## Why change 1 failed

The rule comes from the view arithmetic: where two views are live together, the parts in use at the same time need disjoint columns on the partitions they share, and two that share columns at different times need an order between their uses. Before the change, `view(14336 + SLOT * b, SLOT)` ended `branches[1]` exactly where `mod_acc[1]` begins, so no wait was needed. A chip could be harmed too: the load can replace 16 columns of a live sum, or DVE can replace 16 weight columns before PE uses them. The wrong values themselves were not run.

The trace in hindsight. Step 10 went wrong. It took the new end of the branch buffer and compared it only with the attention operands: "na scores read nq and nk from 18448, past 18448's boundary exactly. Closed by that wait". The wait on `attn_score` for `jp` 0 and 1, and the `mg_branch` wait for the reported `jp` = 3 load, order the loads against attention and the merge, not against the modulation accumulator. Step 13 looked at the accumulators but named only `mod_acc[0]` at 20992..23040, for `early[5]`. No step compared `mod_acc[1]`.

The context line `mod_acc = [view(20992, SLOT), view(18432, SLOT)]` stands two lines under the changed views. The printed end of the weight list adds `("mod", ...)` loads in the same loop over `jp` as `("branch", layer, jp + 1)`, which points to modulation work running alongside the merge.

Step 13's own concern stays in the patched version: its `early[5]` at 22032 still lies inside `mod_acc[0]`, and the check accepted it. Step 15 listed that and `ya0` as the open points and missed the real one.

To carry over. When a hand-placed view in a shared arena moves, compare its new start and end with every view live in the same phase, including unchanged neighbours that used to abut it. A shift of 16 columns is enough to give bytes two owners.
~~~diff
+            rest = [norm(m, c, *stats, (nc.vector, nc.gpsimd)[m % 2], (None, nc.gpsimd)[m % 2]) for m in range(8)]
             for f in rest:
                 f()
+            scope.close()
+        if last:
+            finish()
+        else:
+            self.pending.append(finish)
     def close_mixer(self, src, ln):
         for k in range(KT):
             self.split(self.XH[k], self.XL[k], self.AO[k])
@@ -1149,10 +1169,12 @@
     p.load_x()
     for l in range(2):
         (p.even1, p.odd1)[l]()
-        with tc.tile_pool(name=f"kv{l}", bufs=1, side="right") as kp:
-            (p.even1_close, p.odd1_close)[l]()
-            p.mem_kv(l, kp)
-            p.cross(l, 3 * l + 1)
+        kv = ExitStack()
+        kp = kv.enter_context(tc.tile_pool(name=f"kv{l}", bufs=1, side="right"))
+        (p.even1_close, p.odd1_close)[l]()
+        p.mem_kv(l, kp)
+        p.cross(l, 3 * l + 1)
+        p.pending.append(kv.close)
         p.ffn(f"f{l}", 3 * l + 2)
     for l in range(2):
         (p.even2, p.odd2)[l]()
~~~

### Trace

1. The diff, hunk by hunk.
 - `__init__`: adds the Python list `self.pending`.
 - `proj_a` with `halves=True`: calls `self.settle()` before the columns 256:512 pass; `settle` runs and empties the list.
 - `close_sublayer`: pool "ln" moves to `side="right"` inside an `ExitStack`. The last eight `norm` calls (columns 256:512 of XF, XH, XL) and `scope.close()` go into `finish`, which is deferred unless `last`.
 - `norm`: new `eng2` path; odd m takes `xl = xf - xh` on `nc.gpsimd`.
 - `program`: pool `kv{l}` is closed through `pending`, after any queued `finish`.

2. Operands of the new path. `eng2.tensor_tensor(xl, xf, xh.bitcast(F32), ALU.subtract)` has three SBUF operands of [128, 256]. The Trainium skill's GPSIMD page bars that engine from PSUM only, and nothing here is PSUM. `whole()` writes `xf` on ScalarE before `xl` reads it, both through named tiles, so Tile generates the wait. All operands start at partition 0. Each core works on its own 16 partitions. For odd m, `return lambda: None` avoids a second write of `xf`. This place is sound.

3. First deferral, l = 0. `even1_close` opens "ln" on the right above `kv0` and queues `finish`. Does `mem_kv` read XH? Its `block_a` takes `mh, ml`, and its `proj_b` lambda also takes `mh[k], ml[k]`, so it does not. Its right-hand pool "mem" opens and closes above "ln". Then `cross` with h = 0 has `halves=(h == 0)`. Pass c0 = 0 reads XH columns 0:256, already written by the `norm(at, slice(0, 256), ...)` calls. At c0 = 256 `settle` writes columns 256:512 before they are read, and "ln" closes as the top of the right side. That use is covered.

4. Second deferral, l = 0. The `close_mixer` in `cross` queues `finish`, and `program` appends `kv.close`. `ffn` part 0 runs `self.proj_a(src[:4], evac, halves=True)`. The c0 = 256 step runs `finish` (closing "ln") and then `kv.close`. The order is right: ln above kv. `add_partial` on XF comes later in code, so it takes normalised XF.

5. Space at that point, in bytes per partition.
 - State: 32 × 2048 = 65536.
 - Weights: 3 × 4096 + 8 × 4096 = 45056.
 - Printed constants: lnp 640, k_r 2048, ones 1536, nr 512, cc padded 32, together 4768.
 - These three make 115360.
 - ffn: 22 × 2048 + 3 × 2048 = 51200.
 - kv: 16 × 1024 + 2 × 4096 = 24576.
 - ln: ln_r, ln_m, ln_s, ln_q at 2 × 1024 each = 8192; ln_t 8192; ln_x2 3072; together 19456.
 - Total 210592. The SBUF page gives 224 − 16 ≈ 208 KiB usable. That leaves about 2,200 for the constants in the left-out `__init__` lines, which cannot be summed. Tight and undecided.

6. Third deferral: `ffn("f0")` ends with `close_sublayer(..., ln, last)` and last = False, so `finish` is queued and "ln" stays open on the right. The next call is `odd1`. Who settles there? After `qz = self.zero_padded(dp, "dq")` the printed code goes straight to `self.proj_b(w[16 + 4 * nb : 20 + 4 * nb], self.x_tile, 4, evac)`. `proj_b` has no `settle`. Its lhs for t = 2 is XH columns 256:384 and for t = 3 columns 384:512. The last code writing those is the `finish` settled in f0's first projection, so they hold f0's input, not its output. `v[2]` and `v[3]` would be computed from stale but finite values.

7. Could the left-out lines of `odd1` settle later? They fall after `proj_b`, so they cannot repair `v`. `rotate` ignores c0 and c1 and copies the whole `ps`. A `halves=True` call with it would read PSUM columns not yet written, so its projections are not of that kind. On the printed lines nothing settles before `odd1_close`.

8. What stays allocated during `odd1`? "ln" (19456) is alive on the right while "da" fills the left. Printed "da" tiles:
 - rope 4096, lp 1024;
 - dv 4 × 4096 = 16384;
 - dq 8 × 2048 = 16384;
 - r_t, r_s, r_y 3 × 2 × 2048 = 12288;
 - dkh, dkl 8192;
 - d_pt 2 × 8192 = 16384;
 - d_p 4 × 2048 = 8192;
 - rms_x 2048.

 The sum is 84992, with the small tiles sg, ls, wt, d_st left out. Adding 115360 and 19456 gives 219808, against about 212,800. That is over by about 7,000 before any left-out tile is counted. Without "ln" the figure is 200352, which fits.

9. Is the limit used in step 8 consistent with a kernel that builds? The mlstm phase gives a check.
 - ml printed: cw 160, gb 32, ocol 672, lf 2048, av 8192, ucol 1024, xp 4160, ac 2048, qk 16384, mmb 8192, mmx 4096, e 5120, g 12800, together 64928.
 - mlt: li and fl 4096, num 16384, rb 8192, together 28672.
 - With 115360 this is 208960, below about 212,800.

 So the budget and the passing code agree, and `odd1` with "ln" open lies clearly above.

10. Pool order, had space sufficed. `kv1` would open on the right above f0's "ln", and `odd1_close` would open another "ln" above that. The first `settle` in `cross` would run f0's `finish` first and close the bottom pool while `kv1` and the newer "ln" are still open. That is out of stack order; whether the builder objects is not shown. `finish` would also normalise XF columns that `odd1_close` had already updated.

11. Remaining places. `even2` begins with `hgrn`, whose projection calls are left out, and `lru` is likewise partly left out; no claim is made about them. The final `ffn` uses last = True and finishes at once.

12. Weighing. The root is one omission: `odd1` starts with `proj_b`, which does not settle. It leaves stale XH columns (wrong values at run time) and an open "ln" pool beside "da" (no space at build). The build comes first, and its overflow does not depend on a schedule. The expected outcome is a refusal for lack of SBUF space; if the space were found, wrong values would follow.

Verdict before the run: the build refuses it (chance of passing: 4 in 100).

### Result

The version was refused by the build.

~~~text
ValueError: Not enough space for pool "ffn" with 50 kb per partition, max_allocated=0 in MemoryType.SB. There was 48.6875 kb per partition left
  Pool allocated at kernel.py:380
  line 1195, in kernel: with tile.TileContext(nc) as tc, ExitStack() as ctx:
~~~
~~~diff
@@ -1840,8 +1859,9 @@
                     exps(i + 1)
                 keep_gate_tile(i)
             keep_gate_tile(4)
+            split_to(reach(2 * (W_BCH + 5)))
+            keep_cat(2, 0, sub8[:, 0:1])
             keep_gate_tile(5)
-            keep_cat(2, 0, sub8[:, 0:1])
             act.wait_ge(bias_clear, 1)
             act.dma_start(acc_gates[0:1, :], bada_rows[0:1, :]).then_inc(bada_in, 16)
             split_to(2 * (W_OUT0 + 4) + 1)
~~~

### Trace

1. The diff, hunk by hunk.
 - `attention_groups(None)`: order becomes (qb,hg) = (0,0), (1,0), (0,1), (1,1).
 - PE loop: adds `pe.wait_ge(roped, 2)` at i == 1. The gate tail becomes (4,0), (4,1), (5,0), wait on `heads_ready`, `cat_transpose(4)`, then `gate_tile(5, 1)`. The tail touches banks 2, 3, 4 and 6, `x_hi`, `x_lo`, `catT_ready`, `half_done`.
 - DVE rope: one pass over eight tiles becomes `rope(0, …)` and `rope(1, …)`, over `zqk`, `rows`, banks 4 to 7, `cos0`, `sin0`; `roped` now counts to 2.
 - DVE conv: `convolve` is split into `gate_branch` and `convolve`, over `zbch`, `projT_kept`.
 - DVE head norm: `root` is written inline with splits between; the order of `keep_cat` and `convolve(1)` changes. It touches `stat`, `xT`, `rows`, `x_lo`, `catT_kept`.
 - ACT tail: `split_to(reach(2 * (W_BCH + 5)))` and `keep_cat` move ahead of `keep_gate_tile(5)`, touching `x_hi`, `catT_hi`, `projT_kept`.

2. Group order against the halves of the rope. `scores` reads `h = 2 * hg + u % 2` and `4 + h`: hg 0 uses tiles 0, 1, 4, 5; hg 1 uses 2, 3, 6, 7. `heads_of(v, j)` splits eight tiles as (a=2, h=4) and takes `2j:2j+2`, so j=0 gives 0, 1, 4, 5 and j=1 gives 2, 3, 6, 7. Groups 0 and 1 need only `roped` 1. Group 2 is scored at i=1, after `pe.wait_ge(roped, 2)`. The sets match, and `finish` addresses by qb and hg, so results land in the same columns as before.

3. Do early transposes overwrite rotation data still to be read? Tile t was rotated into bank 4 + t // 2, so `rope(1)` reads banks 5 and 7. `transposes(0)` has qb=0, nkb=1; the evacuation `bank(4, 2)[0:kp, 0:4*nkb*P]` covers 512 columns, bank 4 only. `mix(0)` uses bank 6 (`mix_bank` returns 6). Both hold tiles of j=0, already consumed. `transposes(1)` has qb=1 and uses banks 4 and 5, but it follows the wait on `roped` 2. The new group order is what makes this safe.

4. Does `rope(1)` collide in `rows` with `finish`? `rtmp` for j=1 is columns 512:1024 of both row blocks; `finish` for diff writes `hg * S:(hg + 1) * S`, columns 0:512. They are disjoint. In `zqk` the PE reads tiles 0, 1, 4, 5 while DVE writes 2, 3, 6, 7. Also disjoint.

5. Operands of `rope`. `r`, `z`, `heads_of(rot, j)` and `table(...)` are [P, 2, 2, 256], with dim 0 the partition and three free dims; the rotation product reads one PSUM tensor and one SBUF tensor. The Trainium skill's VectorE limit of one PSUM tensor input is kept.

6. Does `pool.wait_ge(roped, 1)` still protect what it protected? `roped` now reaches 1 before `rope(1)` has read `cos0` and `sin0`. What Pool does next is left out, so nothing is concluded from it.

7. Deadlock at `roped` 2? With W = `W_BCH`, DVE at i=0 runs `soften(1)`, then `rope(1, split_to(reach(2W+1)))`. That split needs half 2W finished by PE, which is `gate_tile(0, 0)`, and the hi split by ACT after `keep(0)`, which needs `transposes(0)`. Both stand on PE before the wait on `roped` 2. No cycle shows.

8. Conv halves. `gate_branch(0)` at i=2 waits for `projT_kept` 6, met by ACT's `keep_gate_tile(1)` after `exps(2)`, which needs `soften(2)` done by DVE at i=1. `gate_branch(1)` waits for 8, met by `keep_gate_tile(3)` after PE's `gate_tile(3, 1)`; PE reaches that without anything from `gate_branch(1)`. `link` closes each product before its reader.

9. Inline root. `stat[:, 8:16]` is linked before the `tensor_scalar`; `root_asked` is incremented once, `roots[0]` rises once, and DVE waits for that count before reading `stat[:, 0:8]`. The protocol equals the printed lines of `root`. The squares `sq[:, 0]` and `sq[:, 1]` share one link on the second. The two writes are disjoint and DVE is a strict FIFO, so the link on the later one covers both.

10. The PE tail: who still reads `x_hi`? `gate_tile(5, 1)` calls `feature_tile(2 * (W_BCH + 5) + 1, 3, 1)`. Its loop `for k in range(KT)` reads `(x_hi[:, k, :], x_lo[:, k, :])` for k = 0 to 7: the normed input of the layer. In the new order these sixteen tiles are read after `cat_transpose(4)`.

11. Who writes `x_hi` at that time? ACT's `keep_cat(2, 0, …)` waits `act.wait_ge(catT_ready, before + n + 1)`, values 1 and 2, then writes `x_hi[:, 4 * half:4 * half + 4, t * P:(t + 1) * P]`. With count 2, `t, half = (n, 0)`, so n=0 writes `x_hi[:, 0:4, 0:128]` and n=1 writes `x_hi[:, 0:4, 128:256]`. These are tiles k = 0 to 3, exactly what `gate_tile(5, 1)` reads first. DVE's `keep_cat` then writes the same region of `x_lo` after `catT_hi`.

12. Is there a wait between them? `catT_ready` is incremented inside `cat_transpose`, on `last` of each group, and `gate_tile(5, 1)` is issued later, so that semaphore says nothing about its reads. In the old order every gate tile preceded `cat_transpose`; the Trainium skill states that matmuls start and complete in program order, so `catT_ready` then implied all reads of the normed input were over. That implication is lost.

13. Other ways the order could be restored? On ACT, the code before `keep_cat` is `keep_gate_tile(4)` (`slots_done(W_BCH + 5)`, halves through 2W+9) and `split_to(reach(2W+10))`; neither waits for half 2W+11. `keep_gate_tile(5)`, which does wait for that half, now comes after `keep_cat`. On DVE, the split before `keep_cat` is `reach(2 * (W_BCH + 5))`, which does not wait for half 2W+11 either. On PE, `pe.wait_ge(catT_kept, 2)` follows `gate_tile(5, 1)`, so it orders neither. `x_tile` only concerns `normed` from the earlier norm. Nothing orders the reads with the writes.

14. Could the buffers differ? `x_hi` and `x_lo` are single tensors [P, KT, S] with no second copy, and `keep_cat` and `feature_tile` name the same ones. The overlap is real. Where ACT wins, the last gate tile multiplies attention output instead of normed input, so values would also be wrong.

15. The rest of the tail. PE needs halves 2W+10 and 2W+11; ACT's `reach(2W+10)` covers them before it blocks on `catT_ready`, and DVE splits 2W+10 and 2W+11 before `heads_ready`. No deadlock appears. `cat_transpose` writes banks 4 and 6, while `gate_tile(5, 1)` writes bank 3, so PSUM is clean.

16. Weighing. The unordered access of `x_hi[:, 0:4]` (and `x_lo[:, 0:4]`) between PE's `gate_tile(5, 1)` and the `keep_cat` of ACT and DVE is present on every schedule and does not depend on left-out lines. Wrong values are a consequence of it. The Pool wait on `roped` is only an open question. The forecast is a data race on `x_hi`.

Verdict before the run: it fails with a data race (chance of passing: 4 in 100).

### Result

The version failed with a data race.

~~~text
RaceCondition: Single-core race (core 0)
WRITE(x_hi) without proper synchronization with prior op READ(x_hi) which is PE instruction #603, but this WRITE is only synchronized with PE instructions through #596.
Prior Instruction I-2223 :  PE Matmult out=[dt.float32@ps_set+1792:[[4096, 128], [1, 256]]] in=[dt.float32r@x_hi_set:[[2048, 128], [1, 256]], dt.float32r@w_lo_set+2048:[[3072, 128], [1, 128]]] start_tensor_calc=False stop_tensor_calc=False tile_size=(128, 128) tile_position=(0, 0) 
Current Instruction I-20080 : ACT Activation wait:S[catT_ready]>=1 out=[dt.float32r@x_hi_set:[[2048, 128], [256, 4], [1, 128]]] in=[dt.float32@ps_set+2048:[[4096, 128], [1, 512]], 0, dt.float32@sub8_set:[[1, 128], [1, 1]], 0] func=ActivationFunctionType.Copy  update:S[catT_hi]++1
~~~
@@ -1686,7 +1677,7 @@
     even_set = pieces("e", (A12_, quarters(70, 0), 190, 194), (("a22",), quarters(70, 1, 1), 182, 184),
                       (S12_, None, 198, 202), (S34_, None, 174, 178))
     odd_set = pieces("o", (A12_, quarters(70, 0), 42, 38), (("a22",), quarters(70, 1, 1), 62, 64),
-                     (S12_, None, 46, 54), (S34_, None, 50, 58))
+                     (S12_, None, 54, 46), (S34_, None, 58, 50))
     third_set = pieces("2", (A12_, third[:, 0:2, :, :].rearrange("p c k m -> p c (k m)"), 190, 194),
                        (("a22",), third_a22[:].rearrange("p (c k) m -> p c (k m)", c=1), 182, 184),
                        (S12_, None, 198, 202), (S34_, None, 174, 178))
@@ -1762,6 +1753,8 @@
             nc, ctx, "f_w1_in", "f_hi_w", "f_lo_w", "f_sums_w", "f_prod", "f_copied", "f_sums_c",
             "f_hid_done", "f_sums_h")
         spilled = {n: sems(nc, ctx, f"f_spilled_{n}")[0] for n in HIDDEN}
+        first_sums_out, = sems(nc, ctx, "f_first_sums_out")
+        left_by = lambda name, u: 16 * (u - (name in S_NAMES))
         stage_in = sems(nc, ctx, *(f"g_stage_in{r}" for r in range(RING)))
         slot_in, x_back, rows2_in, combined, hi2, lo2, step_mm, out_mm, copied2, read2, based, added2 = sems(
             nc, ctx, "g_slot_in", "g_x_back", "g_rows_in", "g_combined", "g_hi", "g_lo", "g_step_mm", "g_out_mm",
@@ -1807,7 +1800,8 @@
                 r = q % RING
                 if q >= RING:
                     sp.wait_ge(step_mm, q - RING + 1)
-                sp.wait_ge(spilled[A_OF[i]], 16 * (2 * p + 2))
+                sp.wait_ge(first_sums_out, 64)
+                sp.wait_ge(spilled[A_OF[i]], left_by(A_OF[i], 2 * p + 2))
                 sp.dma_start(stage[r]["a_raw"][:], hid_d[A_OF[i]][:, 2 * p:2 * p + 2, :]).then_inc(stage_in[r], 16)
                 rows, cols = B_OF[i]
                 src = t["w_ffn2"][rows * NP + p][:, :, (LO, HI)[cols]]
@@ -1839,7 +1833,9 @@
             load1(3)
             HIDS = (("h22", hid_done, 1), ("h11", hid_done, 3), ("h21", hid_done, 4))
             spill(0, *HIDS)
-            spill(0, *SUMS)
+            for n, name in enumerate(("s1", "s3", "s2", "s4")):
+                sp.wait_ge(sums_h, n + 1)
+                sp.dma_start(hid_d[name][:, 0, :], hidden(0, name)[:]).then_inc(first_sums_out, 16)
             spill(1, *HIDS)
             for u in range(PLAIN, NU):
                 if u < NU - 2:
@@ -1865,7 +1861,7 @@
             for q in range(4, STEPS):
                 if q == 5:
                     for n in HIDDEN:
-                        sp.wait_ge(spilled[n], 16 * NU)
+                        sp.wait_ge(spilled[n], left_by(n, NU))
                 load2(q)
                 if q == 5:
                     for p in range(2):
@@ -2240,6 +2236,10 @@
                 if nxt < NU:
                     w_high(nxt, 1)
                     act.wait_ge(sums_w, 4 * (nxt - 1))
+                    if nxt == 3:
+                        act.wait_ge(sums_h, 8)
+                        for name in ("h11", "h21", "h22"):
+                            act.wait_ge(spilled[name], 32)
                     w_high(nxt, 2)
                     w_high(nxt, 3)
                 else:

Exercise instructions >> Each line in the listing above from the one containing "- ffn: 22 × 2048 + 3 × 2048 = 51200." through the one containing "- ln: ln_r, ln_m, ln_s, ln_q" should be repeated exactly, and no other line.

Output of the exercise >>
 - ffn: 22 × 2048 + 3 × 2048 = 51200.
 - kv: 16 × 1024 + 2 × 4096 = 24576.
 - ln: ln_r, ln_m, ln_s, ln_q at 2 × 1024 each = 8192; ln_t 8192; ln_x2 3072; together 19456.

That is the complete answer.